Records from a collection
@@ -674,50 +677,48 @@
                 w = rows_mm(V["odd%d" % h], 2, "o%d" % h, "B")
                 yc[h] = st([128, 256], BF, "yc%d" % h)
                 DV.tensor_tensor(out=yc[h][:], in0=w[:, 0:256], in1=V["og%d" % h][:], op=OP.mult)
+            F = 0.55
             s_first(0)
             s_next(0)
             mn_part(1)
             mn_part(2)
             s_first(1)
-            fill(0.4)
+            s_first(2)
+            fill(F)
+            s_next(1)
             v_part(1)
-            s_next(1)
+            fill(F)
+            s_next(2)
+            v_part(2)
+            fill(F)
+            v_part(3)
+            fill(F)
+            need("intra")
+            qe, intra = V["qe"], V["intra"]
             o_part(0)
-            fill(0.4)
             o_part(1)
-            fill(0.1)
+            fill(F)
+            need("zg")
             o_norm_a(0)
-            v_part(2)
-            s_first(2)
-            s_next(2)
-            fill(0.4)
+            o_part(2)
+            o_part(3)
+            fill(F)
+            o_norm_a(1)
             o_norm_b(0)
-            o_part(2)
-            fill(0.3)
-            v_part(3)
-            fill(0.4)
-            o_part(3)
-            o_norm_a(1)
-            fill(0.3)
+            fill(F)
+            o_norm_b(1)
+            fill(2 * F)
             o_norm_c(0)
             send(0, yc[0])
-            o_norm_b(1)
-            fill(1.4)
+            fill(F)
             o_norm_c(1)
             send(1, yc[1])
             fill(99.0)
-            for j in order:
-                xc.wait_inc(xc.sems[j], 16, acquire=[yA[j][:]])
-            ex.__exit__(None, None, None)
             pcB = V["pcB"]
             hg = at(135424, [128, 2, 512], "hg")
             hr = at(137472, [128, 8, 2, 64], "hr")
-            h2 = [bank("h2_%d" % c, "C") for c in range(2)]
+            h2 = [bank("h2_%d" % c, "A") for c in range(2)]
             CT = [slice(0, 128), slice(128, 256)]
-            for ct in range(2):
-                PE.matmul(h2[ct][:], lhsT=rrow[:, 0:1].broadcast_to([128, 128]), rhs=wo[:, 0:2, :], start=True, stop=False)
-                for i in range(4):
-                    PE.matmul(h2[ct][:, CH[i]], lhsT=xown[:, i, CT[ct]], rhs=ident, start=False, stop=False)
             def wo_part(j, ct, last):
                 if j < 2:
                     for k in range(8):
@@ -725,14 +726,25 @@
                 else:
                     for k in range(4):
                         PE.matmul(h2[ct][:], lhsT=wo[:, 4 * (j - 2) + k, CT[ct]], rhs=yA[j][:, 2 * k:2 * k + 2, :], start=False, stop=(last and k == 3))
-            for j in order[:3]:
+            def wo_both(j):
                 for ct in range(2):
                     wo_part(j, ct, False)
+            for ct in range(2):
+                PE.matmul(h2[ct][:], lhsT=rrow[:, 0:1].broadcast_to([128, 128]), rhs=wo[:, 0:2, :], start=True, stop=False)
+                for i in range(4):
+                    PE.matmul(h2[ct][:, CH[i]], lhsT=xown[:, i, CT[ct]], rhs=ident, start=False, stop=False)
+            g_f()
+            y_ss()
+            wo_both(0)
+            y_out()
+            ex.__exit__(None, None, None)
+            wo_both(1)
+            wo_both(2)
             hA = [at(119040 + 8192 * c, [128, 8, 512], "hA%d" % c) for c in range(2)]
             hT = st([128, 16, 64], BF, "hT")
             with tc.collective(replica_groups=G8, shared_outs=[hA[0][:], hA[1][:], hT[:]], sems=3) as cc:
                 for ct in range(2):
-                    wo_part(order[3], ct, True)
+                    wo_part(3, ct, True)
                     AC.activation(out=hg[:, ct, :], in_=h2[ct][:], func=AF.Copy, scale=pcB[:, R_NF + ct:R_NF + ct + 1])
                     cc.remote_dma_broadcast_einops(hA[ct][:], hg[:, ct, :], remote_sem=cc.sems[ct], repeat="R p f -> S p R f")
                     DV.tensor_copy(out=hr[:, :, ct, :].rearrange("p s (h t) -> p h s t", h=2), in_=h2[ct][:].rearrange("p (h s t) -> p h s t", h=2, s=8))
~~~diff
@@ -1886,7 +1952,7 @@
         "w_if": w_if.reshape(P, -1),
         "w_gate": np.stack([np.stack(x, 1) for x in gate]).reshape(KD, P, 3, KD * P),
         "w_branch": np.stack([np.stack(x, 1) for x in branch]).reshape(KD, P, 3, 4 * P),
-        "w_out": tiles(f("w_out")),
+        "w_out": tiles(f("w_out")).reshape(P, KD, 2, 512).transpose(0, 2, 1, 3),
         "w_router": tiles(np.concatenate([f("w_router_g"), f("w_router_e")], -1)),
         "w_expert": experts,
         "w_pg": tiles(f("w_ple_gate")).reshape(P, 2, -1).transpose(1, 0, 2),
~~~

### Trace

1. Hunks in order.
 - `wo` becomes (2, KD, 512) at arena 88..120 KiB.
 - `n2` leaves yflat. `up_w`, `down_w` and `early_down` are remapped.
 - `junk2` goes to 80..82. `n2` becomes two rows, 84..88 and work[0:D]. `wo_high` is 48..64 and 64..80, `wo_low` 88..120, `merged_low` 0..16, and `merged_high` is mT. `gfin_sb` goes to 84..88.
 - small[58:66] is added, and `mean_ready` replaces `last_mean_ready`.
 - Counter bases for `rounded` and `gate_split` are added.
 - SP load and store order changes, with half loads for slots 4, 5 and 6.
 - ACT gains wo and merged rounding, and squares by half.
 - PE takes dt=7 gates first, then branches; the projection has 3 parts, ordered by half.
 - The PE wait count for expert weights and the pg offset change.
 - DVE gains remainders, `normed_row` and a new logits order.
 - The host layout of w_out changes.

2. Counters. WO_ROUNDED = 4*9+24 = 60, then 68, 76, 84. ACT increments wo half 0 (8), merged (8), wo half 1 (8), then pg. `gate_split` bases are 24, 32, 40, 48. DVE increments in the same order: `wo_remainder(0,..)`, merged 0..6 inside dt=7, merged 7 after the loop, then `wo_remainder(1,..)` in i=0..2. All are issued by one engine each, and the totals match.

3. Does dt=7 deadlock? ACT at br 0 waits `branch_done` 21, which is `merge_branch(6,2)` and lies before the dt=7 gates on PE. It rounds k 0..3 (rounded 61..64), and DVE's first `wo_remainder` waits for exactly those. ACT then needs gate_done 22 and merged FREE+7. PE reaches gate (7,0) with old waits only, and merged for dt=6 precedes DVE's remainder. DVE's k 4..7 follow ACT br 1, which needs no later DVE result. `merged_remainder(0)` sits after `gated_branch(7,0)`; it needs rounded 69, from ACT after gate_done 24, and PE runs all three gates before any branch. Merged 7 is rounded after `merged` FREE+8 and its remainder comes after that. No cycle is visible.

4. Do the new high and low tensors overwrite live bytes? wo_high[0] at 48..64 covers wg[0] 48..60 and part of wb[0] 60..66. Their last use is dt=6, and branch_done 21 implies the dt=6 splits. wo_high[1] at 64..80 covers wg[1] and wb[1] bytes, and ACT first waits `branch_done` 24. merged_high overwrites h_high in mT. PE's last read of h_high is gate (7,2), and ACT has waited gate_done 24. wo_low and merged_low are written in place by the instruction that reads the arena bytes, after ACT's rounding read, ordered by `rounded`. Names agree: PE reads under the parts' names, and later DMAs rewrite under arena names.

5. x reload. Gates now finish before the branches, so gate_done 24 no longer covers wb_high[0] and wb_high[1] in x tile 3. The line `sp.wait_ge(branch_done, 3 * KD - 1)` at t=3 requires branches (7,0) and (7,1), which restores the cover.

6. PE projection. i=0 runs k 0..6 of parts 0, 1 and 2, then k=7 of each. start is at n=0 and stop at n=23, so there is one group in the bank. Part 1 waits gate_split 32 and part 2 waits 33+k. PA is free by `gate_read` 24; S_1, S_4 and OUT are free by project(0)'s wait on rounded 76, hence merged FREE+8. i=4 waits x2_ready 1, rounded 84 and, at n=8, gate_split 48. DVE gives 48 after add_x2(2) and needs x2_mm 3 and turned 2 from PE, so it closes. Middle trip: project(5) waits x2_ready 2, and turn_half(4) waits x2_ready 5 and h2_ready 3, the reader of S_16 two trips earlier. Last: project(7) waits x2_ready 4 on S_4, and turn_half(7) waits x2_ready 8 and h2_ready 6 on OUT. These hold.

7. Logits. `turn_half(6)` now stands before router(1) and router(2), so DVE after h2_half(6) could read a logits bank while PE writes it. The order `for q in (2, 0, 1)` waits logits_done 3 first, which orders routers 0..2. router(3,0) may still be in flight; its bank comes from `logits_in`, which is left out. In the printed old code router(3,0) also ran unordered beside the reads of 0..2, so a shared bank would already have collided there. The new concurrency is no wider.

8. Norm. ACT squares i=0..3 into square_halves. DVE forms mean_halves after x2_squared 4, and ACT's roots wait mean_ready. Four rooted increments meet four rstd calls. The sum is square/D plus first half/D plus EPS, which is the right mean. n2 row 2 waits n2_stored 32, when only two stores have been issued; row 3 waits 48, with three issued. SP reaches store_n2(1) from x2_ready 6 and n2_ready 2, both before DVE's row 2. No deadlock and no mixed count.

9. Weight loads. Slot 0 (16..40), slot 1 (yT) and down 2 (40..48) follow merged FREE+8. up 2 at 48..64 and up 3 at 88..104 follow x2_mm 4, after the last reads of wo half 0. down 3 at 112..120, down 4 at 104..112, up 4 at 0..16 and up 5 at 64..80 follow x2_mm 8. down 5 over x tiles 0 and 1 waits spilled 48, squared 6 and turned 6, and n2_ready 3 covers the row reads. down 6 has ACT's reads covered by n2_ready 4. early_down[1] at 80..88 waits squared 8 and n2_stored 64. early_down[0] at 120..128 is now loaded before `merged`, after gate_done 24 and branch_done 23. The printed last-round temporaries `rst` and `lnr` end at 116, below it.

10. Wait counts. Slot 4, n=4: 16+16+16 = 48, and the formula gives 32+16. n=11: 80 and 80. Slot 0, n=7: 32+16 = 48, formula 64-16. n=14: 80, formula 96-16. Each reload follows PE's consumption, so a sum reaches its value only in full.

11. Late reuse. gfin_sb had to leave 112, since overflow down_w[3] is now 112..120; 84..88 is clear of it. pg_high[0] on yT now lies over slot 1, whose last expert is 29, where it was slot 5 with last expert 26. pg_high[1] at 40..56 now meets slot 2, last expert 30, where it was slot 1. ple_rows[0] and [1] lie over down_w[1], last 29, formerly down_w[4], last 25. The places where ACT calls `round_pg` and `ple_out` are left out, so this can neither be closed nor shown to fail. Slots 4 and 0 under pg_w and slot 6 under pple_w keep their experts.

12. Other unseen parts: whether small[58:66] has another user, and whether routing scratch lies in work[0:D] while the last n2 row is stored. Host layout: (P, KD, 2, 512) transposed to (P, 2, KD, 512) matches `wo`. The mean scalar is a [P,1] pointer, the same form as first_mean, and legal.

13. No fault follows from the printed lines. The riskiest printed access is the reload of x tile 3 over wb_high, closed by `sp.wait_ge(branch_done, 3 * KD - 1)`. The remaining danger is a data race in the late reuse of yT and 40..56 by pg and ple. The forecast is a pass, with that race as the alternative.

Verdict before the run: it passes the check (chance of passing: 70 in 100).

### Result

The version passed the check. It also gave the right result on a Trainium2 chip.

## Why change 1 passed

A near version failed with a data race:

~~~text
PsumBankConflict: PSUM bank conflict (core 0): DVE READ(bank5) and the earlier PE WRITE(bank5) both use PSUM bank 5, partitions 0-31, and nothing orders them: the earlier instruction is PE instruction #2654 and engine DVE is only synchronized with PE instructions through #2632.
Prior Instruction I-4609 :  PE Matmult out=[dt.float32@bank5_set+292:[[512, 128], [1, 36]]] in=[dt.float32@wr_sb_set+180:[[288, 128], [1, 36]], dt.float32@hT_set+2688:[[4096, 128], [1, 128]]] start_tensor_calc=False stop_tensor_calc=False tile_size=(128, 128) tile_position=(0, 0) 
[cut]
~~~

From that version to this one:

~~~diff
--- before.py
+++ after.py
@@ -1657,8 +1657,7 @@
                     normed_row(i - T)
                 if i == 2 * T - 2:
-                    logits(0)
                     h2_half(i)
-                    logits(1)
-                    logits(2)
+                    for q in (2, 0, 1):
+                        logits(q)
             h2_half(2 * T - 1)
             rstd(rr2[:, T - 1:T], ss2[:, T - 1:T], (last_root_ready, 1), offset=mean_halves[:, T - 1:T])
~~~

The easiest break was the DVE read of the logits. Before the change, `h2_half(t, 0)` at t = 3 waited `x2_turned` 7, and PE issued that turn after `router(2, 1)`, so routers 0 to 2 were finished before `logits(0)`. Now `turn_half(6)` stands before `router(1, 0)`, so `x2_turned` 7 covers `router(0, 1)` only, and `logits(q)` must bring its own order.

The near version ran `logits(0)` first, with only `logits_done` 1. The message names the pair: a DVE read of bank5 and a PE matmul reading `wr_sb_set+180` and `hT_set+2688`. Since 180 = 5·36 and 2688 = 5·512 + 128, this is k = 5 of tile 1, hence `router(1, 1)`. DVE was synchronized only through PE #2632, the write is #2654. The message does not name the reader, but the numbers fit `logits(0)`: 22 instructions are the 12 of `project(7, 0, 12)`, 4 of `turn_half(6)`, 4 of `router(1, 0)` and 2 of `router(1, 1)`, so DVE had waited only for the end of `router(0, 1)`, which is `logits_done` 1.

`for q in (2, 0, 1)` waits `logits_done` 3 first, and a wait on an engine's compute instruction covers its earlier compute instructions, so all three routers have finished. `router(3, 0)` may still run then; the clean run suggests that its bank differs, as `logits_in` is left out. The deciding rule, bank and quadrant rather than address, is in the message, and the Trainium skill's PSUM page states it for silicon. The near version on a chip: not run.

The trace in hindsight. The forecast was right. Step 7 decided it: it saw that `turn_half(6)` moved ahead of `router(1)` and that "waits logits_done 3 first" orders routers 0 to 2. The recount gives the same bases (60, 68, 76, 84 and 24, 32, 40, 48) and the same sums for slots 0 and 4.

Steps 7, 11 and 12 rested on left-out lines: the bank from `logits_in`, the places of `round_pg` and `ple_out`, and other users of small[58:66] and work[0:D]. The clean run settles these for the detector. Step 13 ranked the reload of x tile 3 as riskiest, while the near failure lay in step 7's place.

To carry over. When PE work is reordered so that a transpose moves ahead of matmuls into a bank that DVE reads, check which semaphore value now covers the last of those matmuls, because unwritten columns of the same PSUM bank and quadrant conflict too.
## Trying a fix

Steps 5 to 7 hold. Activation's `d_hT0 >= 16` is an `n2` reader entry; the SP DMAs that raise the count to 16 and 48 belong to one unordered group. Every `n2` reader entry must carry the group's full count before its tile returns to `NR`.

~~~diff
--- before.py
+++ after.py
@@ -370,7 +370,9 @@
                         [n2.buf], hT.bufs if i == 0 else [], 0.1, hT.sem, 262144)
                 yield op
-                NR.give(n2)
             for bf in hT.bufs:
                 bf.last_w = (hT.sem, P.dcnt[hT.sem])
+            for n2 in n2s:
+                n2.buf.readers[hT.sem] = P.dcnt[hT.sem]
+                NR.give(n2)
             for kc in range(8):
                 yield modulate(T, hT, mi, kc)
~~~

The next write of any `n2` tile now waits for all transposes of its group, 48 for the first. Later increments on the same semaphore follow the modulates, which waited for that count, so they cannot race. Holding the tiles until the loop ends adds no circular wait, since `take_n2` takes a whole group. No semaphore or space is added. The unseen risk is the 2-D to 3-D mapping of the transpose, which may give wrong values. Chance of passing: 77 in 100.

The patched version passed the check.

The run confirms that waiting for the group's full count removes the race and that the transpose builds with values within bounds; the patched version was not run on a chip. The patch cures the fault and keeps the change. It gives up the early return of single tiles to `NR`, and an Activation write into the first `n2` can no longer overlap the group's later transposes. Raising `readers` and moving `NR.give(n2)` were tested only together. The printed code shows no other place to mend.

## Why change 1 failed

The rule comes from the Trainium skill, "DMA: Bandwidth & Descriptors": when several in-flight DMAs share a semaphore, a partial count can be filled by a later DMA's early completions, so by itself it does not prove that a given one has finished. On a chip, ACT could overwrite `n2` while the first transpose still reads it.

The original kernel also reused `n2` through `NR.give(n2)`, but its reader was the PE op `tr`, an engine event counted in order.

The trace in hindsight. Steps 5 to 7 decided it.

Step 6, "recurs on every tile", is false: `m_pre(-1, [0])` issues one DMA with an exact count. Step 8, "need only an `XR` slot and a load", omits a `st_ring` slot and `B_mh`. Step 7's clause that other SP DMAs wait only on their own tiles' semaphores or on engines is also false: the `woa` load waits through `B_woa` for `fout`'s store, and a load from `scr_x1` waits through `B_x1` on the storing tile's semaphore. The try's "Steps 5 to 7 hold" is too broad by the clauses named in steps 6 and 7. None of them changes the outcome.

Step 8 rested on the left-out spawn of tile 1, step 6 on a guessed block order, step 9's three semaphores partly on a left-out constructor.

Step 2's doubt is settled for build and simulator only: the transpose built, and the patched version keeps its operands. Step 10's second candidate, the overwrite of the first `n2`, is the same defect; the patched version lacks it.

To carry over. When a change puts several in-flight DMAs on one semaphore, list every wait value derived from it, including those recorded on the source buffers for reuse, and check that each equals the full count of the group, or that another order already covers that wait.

> Work item: Will you return exactly the lines above from the one with "1. Hunks in order." down to the one with "- The host layout of w_out changes.", counting both as part of the range?

> Solved problem:
1. Hunks in order.
 - `wo` becomes (2, KD, 512) at arena 88..120 KiB.
 - `n2` leaves yflat. `up_w`, `down_w` and `early_down` are remapped.
 - `junk2` goes to 80..82. `n2` becomes two rows, 84..88 and work[0:D]. `wo_high` is 48..64 and 64..80, `wo_low` 88..120, `merged_low` 0..16, and `merged_high` is mT. `gfin_sb` goes to 84..88.
 - small[58:66] is added, and `mean_ready` replaces `last_mean_ready`.
 - Counter bases for `rounded` and `gate_split` are added.
 - SP load and store order changes, with half loads for slots 4, 5 and 6.
 - ACT gains wo and merged rounding, and squares by half.
 - PE takes dt=7 gates first, then branches; the projection has 3 parts, ordered by half.
 - The PE wait count for expert weights and the pg offset change.
 - DVE gains remainders, `normed_row` and a new logits order.
 - The host layout of w_out changes.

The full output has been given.